§ What you are asked to do: Throughout the listing below, copy each line containing "final".
■ ■ ■ ■
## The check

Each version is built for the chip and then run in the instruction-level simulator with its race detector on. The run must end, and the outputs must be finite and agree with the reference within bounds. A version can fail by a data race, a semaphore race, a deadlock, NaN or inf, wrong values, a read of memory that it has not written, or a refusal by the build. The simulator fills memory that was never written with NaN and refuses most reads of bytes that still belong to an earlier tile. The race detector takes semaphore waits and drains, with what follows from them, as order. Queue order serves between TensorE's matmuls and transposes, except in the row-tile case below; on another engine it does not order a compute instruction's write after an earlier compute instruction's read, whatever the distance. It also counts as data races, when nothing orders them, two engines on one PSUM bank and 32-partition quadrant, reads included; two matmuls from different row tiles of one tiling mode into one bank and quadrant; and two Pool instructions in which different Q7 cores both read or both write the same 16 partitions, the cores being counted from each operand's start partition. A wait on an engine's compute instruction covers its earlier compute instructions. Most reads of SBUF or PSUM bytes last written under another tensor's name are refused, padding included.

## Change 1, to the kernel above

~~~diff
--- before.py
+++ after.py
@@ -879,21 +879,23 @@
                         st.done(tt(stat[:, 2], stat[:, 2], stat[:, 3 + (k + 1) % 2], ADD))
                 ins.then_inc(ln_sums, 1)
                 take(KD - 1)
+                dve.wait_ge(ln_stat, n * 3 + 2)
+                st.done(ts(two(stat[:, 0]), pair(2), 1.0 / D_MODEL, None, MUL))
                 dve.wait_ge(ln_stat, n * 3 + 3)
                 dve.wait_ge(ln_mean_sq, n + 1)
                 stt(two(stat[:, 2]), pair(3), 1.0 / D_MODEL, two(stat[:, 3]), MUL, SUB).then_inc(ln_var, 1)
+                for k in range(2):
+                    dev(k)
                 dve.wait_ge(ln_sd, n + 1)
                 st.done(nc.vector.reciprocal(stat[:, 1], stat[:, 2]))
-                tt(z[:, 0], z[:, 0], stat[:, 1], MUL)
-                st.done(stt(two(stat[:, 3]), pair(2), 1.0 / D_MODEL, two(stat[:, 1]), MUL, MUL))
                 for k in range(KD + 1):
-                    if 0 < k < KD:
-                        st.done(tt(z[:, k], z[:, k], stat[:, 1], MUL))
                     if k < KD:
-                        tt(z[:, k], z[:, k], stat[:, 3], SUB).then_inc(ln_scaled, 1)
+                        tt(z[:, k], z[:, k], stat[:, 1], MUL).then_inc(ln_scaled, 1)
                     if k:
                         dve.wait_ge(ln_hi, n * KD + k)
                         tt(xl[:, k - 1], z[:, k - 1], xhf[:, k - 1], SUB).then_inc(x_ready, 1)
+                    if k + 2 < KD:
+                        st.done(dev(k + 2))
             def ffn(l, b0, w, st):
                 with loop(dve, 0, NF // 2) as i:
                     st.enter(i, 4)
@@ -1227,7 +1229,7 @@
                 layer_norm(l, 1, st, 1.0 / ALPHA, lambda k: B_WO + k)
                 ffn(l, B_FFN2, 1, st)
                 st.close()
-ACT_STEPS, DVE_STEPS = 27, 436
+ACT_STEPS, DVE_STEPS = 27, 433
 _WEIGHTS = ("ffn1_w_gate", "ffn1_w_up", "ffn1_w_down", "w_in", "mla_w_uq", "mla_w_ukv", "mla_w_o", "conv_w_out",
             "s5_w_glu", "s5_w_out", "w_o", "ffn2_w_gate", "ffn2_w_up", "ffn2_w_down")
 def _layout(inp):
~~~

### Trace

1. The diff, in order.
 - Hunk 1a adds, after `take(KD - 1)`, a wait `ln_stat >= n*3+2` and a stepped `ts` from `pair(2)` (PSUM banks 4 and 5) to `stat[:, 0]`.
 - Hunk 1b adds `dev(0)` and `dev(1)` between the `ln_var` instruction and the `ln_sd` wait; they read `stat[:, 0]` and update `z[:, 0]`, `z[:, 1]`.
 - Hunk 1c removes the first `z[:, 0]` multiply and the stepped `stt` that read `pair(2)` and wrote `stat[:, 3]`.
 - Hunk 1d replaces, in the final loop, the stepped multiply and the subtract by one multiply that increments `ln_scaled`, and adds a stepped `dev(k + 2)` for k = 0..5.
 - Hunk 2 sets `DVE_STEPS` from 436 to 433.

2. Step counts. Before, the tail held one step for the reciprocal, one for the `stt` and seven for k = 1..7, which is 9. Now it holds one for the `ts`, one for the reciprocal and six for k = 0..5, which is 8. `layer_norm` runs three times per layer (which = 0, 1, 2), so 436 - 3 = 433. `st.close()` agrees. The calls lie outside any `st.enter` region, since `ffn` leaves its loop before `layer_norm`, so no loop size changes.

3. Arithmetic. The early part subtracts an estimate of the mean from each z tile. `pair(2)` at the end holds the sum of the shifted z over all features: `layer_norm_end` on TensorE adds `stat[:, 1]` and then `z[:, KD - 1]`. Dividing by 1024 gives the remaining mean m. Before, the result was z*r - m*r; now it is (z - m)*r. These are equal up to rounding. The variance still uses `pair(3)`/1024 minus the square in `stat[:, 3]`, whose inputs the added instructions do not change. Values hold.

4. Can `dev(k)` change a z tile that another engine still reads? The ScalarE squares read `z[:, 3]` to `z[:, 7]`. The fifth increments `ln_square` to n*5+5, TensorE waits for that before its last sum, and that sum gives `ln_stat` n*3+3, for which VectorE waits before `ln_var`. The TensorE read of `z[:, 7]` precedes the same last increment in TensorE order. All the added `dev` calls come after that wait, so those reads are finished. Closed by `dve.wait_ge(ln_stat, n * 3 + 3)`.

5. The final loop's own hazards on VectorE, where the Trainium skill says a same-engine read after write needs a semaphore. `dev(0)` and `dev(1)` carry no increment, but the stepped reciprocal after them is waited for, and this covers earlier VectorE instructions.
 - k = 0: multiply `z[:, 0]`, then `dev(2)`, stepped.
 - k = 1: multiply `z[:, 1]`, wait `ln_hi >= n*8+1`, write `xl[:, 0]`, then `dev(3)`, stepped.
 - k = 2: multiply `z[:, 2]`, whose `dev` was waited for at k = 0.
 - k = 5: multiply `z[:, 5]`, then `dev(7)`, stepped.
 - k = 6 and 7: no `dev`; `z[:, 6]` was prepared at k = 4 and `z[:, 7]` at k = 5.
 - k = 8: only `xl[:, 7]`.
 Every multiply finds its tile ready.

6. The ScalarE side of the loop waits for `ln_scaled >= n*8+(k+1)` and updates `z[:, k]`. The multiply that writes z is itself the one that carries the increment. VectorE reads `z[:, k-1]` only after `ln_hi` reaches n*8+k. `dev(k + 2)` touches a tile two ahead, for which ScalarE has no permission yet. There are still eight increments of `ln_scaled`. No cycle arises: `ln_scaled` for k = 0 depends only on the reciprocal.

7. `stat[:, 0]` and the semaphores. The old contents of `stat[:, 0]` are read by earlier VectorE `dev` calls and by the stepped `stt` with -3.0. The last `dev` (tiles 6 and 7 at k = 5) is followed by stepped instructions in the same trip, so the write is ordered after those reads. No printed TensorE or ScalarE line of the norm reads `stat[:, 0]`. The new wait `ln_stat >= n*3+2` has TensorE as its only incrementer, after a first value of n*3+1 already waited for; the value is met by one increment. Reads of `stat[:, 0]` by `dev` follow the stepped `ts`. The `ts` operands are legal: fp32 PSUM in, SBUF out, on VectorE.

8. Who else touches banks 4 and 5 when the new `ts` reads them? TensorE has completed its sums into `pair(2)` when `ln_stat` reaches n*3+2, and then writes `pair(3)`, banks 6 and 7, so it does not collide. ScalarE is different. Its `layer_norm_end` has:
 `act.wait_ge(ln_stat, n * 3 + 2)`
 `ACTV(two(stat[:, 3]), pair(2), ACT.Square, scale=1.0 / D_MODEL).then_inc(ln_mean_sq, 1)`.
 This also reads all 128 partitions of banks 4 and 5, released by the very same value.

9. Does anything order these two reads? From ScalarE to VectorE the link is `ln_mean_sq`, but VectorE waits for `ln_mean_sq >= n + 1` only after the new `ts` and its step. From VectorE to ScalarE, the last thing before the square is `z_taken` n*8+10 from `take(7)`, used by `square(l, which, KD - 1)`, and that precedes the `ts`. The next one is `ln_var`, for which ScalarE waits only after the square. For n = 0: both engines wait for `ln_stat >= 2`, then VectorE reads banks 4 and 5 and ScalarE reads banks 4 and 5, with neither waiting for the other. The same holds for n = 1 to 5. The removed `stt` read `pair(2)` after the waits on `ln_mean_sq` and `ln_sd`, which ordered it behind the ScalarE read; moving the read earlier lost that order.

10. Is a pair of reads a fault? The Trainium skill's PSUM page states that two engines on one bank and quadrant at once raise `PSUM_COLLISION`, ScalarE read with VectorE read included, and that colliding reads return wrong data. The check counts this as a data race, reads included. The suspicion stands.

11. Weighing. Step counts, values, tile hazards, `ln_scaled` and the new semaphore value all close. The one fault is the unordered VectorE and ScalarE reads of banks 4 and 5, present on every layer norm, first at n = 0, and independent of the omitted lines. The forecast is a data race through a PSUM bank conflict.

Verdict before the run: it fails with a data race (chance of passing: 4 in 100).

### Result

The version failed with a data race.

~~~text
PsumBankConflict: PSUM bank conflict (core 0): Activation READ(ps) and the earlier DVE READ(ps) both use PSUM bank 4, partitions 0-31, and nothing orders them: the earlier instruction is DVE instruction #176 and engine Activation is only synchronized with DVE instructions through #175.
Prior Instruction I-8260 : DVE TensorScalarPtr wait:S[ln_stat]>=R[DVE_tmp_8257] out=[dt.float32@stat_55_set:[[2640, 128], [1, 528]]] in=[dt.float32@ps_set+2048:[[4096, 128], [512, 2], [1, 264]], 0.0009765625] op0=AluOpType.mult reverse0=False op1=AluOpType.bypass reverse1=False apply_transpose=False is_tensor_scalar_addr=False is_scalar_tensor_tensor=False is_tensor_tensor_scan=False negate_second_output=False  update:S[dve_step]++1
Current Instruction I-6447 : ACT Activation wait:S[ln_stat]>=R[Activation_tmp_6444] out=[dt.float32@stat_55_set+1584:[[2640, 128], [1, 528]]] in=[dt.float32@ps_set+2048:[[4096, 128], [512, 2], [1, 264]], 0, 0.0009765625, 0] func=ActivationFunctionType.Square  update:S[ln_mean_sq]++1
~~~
■ ■ ■ ■
§ Task output:
 - Hunk 1d replaces, in the final loop, the stepped multiply and the subtract by one multiply that increments `ln_scaled`, and adds a stepped `dev(k + 2)` for k = 0..5.
5. The final loop's own hazards on VectorE, where the Trainium skill says a same-engine read after write needs a semaphore. `dev(0)` and `dev(1)` carry no increment, but the stepped reciprocal after them is waited for, and this covers earlier VectorE instructions.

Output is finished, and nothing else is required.